__EXTRACTED DATA__
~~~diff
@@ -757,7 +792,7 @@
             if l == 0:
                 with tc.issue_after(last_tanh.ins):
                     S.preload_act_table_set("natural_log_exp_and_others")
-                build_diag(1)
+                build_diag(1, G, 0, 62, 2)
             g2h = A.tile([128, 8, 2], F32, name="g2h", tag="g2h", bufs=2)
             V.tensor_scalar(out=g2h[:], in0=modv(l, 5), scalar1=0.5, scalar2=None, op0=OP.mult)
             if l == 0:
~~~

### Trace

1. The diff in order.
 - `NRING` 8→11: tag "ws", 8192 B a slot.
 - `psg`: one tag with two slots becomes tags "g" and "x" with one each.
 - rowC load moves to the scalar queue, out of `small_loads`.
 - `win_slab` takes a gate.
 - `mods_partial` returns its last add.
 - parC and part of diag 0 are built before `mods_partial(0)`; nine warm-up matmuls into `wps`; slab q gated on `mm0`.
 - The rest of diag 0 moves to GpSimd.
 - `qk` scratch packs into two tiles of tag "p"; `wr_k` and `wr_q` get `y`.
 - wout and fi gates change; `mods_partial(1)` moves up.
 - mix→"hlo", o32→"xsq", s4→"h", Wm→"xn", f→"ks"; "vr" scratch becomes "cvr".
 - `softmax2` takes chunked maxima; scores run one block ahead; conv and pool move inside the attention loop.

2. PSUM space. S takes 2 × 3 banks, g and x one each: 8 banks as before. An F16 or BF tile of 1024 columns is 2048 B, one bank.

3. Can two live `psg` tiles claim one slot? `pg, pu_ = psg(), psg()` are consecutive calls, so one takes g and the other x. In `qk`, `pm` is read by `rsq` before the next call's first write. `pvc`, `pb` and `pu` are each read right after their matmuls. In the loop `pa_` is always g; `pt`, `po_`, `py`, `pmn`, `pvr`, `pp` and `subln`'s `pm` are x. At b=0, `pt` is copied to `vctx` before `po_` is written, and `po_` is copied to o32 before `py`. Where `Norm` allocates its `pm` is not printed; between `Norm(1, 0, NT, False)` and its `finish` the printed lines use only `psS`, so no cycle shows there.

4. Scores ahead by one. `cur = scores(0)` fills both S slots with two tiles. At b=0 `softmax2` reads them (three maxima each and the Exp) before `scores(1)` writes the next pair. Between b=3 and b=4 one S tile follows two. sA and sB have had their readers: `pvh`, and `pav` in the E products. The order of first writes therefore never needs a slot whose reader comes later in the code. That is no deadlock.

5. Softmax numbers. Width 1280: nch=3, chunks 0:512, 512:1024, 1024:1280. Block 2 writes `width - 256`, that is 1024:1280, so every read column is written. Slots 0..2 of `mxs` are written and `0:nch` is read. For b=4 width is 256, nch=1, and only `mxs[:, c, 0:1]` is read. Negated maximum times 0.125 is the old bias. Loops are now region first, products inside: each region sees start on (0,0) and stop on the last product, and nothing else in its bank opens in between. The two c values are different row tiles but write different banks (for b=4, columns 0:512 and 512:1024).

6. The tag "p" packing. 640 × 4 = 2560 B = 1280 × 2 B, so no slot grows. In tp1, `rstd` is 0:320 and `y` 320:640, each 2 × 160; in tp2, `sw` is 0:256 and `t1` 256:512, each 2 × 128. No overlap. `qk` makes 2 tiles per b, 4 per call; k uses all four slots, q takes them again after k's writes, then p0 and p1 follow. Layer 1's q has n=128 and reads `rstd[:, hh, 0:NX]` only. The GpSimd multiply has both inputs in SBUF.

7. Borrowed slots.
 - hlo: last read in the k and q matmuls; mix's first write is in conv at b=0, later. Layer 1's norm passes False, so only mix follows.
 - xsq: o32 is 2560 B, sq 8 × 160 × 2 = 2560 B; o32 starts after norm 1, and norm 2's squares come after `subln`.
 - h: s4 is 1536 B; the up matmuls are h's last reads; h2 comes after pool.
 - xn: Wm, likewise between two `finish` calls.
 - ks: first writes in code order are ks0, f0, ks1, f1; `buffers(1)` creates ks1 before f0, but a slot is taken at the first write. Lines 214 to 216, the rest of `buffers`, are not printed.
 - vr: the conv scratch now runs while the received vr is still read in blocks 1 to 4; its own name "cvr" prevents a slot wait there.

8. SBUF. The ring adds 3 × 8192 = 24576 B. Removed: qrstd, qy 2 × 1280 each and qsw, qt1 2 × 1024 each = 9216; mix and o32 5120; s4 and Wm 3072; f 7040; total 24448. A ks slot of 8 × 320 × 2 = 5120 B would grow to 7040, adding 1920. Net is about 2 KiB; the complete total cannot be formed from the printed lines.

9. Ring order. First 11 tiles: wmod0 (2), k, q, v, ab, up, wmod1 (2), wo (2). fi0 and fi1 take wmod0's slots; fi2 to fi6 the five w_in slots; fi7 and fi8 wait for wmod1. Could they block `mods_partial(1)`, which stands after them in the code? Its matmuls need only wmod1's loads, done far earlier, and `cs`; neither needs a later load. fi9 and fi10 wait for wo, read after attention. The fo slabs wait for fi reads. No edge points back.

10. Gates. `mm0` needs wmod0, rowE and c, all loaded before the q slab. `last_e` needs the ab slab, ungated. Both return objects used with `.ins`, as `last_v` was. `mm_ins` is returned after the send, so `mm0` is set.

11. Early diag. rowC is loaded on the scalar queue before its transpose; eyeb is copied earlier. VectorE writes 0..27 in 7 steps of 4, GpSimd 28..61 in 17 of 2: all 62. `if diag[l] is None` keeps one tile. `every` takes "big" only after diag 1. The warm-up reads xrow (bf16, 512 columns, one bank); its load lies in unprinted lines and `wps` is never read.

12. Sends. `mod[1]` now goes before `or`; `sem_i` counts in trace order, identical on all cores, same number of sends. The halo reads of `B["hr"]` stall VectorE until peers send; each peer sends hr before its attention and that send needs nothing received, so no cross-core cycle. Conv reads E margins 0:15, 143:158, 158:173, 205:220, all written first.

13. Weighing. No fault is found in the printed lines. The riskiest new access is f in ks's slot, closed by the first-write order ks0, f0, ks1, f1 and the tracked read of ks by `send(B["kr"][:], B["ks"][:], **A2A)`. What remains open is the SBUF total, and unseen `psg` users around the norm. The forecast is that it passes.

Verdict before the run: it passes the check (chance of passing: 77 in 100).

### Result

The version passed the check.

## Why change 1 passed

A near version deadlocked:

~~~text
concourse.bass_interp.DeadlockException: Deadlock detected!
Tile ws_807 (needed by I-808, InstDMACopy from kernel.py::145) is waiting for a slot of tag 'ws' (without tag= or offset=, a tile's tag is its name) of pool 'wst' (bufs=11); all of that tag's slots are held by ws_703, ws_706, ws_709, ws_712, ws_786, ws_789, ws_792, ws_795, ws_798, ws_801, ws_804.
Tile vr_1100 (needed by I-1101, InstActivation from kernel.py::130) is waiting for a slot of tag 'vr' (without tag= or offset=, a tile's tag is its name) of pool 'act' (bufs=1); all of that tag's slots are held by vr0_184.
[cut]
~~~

__TRY IT__
In the entries above, find the line holding "inputs in SBUF." and the line holding "- vr: the conv"; print both of them and every line between, exactly, and nothing else.

__ANSWER TO THIS PROBLEM__
6. The tag "p" packing. 640 × 4 = 2560 B = 1280 × 2 B, so no slot grows. In tp1, `rstd` is 0:320 and `y` 320:640, each 2 × 160; in tp2, `sw` is 0:256 and `t1` 256:512, each 2 × 128. No overlap. `qk` makes 2 tiles per b, 4 per call; k uses all four slots, q takes them again after k's writes, then p0 and p1 follow. Layer 1's q has n=128 and reads `rstd[:, hh, 0:NX]` only. The GpSimd multiply has both inputs in SBUF.

7. Borrowed slots.
 - hlo: last read in the k and q matmuls; mix's first write is in conv at b=0, later. Layer 1's norm passes False, so only mix follows.
 - xsq: o32 is 2560 B, sq 8 × 160 × 2 = 2560 B; o32 starts after norm 1, and norm 2's squares come after `subln`.
 - h: s4 is 1536 B; the up matmuls are h's last reads; h2 comes after pool.
 - xn: Wm, likewise between two `finish` calls.
 - ks: first writes in code order are ks0, f0, ks1, f1; `buffers(1)` creates ks1 before f0, but a slot is taken at the first write. Lines 214 to 216, the rest of `buffers`, are not printed.
 - vr: the conv scratch now runs while the received vr is still read in blocks 1 to 4; its own name "cvr" prevents a slot wait there.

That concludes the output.